PROVIDED DATA Block Start

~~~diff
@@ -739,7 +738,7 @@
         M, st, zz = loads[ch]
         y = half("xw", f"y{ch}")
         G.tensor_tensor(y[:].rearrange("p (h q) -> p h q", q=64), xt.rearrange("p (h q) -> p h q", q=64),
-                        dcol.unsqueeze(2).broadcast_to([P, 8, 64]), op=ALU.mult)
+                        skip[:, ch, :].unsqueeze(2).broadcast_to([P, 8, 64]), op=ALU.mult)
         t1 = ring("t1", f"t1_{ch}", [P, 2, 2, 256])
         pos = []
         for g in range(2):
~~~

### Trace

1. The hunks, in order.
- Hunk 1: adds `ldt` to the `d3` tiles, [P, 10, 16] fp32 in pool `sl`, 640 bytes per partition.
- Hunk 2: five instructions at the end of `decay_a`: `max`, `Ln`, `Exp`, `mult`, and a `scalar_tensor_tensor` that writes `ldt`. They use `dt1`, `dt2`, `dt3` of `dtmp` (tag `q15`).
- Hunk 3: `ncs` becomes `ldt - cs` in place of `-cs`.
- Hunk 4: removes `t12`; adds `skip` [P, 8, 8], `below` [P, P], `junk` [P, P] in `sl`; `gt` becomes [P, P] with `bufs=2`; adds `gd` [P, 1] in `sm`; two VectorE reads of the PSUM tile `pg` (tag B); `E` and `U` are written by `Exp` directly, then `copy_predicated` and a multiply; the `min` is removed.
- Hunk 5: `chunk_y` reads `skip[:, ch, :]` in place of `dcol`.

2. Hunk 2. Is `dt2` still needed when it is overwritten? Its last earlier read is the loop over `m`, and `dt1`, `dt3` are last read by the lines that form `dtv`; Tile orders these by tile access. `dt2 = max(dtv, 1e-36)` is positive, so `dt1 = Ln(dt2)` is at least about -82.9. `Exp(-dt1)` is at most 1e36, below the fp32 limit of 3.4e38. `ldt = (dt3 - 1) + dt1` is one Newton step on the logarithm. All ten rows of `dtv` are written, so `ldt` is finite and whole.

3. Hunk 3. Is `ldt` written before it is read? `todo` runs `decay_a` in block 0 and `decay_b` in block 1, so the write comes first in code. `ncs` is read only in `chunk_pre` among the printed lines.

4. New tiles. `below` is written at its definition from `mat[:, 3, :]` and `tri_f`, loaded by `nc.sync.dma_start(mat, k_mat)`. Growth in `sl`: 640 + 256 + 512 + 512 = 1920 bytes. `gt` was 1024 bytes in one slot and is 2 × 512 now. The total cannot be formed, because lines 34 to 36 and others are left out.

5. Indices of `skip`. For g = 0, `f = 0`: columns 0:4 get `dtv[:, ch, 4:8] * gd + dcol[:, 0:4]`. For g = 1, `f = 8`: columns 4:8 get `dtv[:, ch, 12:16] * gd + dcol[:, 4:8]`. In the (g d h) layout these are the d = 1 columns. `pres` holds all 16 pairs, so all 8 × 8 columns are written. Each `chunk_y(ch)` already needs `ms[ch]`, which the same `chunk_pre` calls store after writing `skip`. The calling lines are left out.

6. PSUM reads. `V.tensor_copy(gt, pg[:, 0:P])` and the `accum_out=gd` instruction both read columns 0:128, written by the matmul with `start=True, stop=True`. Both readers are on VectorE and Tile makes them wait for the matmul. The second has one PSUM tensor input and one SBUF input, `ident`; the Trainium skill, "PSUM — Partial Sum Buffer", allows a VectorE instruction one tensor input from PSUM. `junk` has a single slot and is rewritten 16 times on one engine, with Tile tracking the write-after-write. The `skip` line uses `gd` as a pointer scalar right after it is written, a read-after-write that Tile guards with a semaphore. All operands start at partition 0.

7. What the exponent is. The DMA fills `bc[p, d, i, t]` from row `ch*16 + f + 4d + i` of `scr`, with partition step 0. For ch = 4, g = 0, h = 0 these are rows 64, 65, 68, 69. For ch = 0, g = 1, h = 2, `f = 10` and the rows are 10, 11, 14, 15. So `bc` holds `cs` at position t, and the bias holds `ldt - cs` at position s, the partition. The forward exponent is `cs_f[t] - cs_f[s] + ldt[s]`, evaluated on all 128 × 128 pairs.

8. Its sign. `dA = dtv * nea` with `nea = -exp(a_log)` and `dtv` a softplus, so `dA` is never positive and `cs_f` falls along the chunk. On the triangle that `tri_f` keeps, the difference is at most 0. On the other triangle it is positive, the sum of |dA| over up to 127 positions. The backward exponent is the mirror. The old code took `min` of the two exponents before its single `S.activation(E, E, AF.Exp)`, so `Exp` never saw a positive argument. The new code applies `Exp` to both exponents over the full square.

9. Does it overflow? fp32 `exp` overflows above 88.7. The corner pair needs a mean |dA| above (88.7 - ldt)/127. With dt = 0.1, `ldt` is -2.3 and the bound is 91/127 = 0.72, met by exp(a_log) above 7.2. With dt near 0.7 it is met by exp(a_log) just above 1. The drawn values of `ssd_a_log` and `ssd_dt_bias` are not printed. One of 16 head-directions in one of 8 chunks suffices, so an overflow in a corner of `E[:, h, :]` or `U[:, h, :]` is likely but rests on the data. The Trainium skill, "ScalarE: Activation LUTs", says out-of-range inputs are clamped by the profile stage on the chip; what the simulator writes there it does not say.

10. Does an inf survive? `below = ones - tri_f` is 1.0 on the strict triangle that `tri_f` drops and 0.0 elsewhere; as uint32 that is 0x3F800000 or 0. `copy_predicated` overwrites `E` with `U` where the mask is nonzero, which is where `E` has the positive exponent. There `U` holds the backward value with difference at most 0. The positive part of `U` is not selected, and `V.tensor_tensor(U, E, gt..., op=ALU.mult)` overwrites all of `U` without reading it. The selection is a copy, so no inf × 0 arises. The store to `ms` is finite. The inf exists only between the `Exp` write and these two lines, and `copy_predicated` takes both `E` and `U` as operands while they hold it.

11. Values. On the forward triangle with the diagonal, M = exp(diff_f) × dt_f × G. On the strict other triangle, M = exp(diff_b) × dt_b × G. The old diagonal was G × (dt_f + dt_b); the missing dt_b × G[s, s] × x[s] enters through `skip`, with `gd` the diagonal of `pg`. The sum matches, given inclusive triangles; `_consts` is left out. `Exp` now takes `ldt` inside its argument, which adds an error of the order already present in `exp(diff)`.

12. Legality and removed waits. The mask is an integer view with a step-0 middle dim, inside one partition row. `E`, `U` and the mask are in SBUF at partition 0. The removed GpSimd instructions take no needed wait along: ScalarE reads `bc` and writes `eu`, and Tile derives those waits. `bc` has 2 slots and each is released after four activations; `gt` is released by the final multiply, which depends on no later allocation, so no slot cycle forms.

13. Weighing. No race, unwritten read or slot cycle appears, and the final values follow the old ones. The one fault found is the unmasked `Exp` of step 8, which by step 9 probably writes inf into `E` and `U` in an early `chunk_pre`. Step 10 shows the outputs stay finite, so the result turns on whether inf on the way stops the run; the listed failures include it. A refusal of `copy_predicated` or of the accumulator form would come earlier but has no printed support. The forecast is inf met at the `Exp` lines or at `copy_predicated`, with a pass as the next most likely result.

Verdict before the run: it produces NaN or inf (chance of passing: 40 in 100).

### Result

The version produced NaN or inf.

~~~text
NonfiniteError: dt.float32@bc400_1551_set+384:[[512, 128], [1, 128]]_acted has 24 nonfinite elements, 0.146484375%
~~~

PROVIDED DATA Block End

**WHAT IS BEING ASKED:** Above are the records; please copy exactly their first line and each line after it through the line containing "4. New tiles.", and no line after that.

**EXERCISE RESULT:**
~~~diff
@@ -739,7 +738,7 @@
         M, st, zz = loads[ch]
         y = half("xw", f"y{ch}")
         G.tensor_tensor(y[:].rearrange("p (h q) -> p h q", q=64), xt.rearrange("p (h q) -> p h q", q=64),
-                        dcol.unsqueeze(2).broadcast_to([P, 8, 64]), op=ALU.mult)
+                        skip[:, ch, :].unsqueeze(2).broadcast_to([P, 8, 64]), op=ALU.mult)
         t1 = ring("t1", f"t1_{ch}", [P, 2, 2, 256])
         pos = []
         for g in range(2):
~~~

### Trace

1. The hunks, in order.
- Hunk 1: adds `ldt` to the `d3` tiles, [P, 10, 16] fp32 in pool `sl`, 640 bytes per partition.
- Hunk 2: five instructions at the end of `decay_a`: `max`, `Ln`, `Exp`, `mult`, and a `scalar_tensor_tensor` that writes `ldt`. They use `dt1`, `dt2`, `dt3` of `dtmp` (tag `q15`).
- Hunk 3: `ncs` becomes `ldt - cs` in place of `-cs`.
- Hunk 4: removes `t12`; adds `skip` [P, 8, 8], `below` [P, P], `junk` [P, P] in `sl`; `gt` becomes [P, P] with `bufs=2`; adds `gd` [P, 1] in `sm`; two VectorE reads of the PSUM tile `pg` (tag B); `E` and `U` are written by `Exp` directly, then `copy_predicated` and a multiply; the `min` is removed.
- Hunk 5: `chunk_y` reads `skip[:, ch, :]` in place of `dcol`.

2. Hunk 2. Is `dt2` still needed when it is overwritten? Its last earlier read is the loop over `m`, and `dt1`, `dt3` are last read by the lines that form `dtv`; Tile orders these by tile access. `dt2 = max(dtv, 1e-36)` is positive, so `dt1 = Ln(dt2)` is at least about -82.9. `Exp(-dt1)` is at most 1e36, below the fp32 limit of 3.4e38. `ldt = (dt3 - 1) + dt1` is one Newton step on the logarithm. All ten rows of `dtv` are written, so `ldt` is finite and whole.

3. Hunk 3. Is `ldt` written before it is read? `todo` runs `decay_a` in block 0 and `decay_b` in block 1, so the write comes first in code. `ncs` is read only in `chunk_pre` among the printed lines.

4. New tiles. `below` is written at its definition from `mat[:, 3, :]` and `tri_f`, loaded by `nc.sync.dma_start(mat, k_mat)`. Growth in `sl`: 640 + 256 + 512 + 512 = 1920 bytes. `gt` was 1024 bytes in one slot and is 2 × 512 now. The total cannot be formed, because lines 34 to 36 and others are left out.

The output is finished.